■ The problem:
Write out all of the entries below word for word.
Study material Block Start
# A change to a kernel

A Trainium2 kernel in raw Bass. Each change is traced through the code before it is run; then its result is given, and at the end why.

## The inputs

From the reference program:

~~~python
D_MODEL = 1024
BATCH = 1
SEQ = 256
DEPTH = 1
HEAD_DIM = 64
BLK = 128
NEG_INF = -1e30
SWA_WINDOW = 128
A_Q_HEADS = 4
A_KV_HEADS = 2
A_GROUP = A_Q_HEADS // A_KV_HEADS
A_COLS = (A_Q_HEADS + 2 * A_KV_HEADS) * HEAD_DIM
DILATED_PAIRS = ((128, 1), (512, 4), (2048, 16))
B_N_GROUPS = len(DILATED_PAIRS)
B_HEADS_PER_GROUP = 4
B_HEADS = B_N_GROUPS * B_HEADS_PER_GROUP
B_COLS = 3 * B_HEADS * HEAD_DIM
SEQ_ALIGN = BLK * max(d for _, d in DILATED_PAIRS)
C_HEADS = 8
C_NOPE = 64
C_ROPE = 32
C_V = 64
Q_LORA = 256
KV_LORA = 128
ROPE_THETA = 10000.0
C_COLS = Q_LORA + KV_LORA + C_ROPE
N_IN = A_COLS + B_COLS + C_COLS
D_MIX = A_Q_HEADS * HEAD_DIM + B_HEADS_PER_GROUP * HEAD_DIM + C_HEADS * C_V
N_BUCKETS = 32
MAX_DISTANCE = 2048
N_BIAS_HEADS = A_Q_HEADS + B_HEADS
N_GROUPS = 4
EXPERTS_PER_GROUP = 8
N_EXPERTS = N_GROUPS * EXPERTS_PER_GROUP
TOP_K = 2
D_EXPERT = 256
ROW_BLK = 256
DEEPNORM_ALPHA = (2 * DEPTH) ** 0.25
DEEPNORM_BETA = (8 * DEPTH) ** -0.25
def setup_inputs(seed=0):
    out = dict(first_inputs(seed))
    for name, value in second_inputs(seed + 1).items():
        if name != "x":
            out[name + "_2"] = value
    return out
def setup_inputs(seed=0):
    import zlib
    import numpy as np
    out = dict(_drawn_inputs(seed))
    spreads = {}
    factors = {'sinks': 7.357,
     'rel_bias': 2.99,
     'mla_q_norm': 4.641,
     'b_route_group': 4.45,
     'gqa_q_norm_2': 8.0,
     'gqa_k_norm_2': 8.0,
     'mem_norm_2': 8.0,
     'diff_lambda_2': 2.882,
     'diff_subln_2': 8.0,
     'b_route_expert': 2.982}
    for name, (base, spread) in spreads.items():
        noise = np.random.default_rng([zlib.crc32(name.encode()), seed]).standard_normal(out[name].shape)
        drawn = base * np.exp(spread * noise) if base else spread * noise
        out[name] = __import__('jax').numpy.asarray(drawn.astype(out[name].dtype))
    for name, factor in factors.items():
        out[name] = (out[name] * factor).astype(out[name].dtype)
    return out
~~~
Study material Block End
■ Exercise answer:
# A change to a kernel

A Trainium2 kernel in raw Bass. Each change is traced through the code before it is run; then its result is given, and at the end why.

## The inputs

From the reference program:

~~~python
D_MODEL = 1024
BATCH = 1
SEQ = 256
DEPTH = 1
HEAD_DIM = 64
BLK = 128
NEG_INF = -1e30
SWA_WINDOW = 128
A_Q_HEADS = 4
A_KV_HEADS = 2
A_GROUP = A_Q_HEADS // A_KV_HEADS
A_COLS = (A_Q_HEADS + 2 * A_KV_HEADS) * HEAD_DIM
DILATED_PAIRS = ((128, 1), (512, 4), (2048, 16))
B_N_GROUPS = len(DILATED_PAIRS)
B_HEADS_PER_GROUP = 4
B_HEADS = B_N_GROUPS * B_HEADS_PER_GROUP
B_COLS = 3 * B_HEADS * HEAD_DIM
SEQ_ALIGN = BLK * max(d for _, d in DILATED_PAIRS)
C_HEADS = 8
C_NOPE = 64
C_ROPE = 32
C_V = 64
Q_LORA = 256
KV_LORA = 128
ROPE_THETA = 10000.0
C_COLS = Q_LORA + KV_LORA + C_ROPE
N_IN = A_COLS + B_COLS + C_COLS
D_MIX = A_Q_HEADS * HEAD_DIM + B_HEADS_PER_GROUP * HEAD_DIM + C_HEADS * C_V
N_BUCKETS = 32
MAX_DISTANCE = 2048
N_BIAS_HEADS = A_Q_HEADS + B_HEADS
N_GROUPS = 4
EXPERTS_PER_GROUP = 8
N_EXPERTS = N_GROUPS * EXPERTS_PER_GROUP
TOP_K = 2
D_EXPERT = 256
ROW_BLK = 256
DEEPNORM_ALPHA = (2 * DEPTH) ** 0.25
DEEPNORM_BETA = (8 * DEPTH) ** -0.25
def setup_inputs(seed=0):
    out = dict(first_inputs(seed))
    for name, value in second_inputs(seed + 1).items():
        if name != "x":
            out[name + "_2"] = value
    return out
def setup_inputs(seed=0):
    import zlib
    import numpy as np
    out = dict(_drawn_inputs(seed))
    spreads = {}
    factors = {'sinks': 7.357,
     'rel_bias': 2.99,
     'mla_q_norm': 4.641,
     'b_route_group': 4.45,
     'gqa_q_norm_2': 8.0,
     'gqa_k_norm_2': 8.0,
     'mem_norm_2': 8.0,
     'diff_lambda_2': 2.882,
     'diff_subln_2': 8.0,
     'b_route_expert': 2.982}
    for name, (base, spread) in spreads.items():
        noise = np.random.default_rng([zlib.crc32(name.encode()), seed]).standard_normal(out[name].shape)
        drawn = base * np.exp(spread * noise) if base else spread * noise
        out[name] = __import__('jax').numpy.asarray(drawn.astype(out[name].dtype))
    for name, factor in factors.items():
        out[name] = (out[name] * factor).astype(out[name].dtype)
    return out
~~~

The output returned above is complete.